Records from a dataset
====================
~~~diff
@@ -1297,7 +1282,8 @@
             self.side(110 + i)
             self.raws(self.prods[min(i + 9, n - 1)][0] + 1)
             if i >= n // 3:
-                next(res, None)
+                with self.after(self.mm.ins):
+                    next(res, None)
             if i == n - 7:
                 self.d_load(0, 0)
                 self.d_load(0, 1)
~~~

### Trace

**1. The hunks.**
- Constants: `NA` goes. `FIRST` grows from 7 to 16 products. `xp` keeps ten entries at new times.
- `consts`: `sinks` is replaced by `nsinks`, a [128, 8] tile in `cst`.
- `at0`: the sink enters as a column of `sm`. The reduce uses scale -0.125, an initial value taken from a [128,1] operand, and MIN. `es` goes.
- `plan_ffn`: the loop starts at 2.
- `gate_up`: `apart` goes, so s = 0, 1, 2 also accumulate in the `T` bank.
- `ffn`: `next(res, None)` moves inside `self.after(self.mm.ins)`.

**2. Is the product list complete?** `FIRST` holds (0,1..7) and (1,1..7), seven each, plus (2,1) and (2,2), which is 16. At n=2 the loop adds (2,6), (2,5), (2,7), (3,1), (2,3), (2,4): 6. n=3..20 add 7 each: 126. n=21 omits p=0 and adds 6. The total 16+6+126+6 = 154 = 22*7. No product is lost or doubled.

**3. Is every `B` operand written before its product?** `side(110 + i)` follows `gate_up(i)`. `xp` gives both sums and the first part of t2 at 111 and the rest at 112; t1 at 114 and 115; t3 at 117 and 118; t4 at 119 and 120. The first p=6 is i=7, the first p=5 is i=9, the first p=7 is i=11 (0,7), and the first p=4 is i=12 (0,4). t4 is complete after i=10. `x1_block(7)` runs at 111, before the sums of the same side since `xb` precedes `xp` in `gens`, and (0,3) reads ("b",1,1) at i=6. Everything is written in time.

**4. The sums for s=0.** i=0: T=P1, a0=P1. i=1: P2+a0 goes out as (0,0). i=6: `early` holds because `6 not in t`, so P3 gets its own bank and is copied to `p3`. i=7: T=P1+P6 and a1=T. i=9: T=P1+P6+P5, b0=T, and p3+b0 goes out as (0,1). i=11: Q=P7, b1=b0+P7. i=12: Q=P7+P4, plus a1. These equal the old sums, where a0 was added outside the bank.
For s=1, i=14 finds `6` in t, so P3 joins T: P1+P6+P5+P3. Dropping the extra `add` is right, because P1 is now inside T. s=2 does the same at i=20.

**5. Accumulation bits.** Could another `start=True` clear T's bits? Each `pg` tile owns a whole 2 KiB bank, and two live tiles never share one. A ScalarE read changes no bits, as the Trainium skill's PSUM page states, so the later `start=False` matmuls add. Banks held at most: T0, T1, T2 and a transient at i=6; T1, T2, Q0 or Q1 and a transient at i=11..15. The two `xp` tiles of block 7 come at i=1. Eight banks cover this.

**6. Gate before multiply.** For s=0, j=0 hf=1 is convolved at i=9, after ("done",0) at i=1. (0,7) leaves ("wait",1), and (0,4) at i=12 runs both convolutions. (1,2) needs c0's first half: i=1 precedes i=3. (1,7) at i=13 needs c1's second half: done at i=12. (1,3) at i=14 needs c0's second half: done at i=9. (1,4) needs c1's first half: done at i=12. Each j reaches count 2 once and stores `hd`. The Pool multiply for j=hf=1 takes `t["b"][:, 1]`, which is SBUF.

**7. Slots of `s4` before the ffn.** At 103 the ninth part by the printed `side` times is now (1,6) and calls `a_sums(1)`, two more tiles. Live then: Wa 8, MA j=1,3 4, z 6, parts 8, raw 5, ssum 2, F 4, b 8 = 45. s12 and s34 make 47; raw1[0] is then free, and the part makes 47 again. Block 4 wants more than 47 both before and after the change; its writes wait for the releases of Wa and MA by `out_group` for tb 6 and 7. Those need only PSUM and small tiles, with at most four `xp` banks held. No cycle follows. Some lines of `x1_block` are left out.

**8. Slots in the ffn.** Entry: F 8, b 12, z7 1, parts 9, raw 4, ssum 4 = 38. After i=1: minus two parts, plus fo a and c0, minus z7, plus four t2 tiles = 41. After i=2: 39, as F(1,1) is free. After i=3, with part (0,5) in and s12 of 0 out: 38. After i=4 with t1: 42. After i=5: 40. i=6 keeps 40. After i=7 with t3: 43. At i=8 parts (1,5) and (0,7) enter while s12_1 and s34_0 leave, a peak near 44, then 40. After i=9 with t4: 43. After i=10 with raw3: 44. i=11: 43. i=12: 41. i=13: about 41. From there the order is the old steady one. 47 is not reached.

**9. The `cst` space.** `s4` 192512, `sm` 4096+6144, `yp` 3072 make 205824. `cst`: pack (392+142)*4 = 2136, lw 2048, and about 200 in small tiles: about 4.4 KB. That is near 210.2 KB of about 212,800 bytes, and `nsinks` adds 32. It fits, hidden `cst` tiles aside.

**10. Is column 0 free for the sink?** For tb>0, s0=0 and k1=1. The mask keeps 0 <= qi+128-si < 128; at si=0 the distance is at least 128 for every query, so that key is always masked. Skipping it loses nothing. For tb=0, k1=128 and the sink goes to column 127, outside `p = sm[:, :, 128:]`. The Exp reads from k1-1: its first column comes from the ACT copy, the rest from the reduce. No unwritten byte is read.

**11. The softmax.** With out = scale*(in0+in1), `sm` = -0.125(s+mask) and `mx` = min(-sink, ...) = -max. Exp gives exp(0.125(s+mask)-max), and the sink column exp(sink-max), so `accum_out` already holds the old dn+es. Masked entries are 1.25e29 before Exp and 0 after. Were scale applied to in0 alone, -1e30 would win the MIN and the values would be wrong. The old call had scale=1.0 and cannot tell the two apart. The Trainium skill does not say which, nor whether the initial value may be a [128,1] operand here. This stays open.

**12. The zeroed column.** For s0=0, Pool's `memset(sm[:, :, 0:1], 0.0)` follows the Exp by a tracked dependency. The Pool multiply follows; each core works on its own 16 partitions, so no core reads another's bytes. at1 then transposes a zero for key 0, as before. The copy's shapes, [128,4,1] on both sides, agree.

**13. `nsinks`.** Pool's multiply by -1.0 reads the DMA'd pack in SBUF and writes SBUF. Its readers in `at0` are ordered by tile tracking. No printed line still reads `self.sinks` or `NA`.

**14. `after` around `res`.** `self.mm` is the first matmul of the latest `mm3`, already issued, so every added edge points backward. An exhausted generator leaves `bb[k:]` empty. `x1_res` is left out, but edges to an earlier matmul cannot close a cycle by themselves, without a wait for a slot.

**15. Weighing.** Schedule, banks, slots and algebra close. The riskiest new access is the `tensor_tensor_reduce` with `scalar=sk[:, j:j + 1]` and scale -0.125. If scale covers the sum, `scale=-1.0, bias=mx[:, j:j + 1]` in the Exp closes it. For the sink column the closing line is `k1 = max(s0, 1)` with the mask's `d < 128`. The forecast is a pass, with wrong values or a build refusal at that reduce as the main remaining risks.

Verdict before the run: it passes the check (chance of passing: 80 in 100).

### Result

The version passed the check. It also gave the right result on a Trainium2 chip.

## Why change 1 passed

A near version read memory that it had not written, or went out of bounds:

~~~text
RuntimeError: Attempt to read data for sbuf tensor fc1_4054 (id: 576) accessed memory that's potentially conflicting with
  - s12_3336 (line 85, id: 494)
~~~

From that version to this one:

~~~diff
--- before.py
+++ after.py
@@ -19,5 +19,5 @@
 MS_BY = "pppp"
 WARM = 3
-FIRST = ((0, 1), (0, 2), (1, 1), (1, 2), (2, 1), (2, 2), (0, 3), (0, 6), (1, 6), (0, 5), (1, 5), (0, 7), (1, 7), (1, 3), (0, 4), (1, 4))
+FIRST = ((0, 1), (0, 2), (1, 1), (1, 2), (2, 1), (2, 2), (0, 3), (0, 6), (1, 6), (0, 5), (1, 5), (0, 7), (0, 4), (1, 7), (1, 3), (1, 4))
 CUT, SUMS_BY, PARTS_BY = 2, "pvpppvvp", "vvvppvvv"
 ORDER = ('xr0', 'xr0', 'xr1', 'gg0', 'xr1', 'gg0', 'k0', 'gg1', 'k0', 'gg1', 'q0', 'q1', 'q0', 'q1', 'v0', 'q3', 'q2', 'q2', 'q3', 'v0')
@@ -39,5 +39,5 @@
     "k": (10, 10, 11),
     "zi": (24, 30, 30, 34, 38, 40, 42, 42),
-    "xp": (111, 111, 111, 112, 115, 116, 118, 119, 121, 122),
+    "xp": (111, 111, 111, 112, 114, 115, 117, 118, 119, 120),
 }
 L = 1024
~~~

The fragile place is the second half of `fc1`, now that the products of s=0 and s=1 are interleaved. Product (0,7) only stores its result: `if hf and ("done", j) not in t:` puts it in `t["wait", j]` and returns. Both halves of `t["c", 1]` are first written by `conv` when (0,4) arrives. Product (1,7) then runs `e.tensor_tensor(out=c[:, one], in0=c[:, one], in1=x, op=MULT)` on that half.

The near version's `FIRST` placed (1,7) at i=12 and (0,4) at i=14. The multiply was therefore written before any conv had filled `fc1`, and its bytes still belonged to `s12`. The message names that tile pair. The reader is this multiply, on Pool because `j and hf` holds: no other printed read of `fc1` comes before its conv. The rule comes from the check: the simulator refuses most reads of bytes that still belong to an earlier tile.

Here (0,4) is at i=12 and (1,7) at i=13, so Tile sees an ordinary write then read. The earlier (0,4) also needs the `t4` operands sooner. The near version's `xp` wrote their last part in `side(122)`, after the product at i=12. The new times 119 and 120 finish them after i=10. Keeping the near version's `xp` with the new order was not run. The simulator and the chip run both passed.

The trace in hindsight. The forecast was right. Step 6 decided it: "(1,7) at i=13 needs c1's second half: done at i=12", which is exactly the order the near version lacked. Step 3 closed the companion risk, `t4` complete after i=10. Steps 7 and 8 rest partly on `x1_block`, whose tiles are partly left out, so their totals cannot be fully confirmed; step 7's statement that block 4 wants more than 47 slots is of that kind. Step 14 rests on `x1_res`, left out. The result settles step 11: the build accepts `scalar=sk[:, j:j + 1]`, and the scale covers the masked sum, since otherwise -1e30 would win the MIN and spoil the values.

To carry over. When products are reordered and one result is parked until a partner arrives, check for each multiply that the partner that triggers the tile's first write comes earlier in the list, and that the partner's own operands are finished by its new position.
====================
TASK DESCRIPTION = All lines that contain the word "entries" must be copied from the records above.

ANSWER TO THIS EXERCISE =
- Constants: `NA` goes. `FIRST` grows from 7 to 16 products. `xp` keeps ten entries at new times.
**11. The softmax.** With out = scale*(in0+in1), `sm` = -0.125(s+mask) and `mx` = min(-sink, ...) = -max. Exp gives exp(0.125(s+mask)-max), and the sink column exp(sink-max), so `accum_out` already holds the old dn+es. Masked entries are 1.25e29 before Exp and 0 after. Were scale applied to in0 alone, -1e30 would win the MIN and the values would be wrong. The old call had scale=1.0 and cannot tell the two apart. The Trainium skill does not say which, nor whether the initial value may be a [128,1] operand here. This stays open.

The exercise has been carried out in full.